* [Requirement] Report all lines in the records that hold the string "take".

======== Data for the task ========

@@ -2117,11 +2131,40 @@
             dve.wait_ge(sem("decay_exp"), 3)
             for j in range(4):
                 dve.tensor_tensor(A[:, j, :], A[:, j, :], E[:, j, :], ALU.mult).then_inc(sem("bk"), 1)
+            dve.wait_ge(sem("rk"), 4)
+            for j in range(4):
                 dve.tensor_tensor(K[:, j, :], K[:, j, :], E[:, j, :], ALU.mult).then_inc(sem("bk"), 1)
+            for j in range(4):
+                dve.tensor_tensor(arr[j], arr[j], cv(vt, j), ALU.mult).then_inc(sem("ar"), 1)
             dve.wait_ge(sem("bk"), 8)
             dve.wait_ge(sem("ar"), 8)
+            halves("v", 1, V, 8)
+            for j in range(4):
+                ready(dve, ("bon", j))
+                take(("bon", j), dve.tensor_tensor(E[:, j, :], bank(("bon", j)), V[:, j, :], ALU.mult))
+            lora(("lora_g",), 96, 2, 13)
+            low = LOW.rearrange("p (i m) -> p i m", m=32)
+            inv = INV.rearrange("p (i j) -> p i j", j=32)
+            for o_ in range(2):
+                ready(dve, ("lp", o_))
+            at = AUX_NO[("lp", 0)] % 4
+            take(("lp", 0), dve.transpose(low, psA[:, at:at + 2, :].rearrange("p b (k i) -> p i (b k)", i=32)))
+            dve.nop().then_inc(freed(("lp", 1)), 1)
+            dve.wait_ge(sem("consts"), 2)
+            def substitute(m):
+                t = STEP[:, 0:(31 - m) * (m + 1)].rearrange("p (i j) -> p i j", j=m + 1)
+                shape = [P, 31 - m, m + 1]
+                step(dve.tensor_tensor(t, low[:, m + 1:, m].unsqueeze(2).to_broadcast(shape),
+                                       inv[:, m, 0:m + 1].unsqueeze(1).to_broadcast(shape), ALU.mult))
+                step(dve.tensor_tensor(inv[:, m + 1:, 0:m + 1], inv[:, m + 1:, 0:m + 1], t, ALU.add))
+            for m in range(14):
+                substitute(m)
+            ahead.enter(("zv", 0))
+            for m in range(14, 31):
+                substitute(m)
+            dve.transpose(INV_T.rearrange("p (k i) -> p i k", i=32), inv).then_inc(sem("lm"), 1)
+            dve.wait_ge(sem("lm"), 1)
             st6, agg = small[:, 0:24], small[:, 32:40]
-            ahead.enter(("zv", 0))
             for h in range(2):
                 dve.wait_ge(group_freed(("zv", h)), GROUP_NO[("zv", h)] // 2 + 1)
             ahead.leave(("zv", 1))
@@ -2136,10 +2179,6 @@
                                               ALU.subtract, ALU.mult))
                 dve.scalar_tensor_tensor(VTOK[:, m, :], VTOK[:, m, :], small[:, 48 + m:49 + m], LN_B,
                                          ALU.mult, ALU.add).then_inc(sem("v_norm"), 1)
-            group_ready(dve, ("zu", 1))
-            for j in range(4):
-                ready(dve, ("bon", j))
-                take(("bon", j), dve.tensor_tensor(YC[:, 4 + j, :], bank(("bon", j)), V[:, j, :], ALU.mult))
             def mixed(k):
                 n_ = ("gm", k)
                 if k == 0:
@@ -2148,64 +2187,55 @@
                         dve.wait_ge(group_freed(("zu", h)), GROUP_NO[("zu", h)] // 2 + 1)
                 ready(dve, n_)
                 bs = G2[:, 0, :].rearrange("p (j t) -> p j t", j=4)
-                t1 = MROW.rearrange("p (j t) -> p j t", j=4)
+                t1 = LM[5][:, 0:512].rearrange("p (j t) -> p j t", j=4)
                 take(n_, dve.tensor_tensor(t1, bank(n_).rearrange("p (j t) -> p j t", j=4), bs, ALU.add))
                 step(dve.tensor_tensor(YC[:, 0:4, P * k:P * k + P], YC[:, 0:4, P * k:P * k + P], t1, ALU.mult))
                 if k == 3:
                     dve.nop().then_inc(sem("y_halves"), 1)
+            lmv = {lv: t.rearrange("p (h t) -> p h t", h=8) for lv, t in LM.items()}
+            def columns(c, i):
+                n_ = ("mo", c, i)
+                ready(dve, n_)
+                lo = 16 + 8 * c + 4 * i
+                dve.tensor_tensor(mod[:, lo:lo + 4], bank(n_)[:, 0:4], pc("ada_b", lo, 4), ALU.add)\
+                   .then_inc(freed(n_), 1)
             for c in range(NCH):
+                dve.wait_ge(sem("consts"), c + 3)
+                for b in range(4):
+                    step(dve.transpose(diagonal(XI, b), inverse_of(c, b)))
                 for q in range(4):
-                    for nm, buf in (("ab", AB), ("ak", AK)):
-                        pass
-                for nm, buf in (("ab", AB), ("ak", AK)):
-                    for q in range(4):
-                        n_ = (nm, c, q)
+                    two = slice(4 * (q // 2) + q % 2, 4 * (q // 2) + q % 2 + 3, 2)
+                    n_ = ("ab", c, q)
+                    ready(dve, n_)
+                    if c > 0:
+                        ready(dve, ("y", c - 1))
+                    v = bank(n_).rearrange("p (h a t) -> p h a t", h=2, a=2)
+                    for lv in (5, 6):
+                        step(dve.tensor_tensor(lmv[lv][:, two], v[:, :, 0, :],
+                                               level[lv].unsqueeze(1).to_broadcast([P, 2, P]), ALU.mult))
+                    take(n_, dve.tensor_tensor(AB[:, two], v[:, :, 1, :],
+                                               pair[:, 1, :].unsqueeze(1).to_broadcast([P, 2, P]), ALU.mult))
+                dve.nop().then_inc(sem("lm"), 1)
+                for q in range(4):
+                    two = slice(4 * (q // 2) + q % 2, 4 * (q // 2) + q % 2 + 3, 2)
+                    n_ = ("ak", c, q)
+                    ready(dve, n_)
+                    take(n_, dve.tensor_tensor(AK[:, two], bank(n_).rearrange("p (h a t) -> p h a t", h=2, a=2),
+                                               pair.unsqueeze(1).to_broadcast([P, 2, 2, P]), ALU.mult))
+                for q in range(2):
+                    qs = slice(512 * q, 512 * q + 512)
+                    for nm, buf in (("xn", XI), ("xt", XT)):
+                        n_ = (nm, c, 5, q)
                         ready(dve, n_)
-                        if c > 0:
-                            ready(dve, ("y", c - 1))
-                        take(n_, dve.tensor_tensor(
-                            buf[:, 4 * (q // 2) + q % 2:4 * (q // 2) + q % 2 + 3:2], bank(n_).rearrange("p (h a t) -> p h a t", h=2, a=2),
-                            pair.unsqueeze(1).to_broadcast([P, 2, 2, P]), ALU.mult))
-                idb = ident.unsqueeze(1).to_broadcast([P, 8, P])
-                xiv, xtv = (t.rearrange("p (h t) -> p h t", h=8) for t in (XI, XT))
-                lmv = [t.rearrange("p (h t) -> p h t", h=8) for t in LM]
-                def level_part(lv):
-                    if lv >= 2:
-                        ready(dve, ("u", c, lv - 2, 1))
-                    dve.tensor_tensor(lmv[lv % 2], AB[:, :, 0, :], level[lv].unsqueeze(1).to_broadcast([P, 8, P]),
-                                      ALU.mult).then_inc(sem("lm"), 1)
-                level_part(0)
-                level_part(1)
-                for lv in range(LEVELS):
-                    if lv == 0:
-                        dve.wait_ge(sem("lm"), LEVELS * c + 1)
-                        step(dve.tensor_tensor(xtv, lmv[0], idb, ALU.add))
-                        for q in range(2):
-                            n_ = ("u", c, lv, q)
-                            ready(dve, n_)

========

* [Result of the exercise]
+                take(("bon", j), dve.tensor_tensor(E[:, j, :], bank(("bon", j)), V[:, j, :], ALU.mult))
+            take(("lp", 0), dve.transpose(low, psA[:, at:at + 2, :].rearrange("p b (k i) -> p i (b k)", i=32)))
-                take(("bon", j), dve.tensor_tensor(YC[:, 4 + j, :], bank(("bon", j)), V[:, j, :], ALU.mult))
                 take(n_, dve.tensor_tensor(t1, bank(n_).rearrange("p (j t) -> p j t", j=4), bs, ALU.add))
+                    take(n_, dve.tensor_tensor(AB[:, two], v[:, :, 1, :],
+                    take(n_, dve.tensor_tensor(AK[:, two], bank(n_).rearrange("p (h a t) -> p h a t", h=2, a=2),
-                        take(n_, dve.tensor_tensor(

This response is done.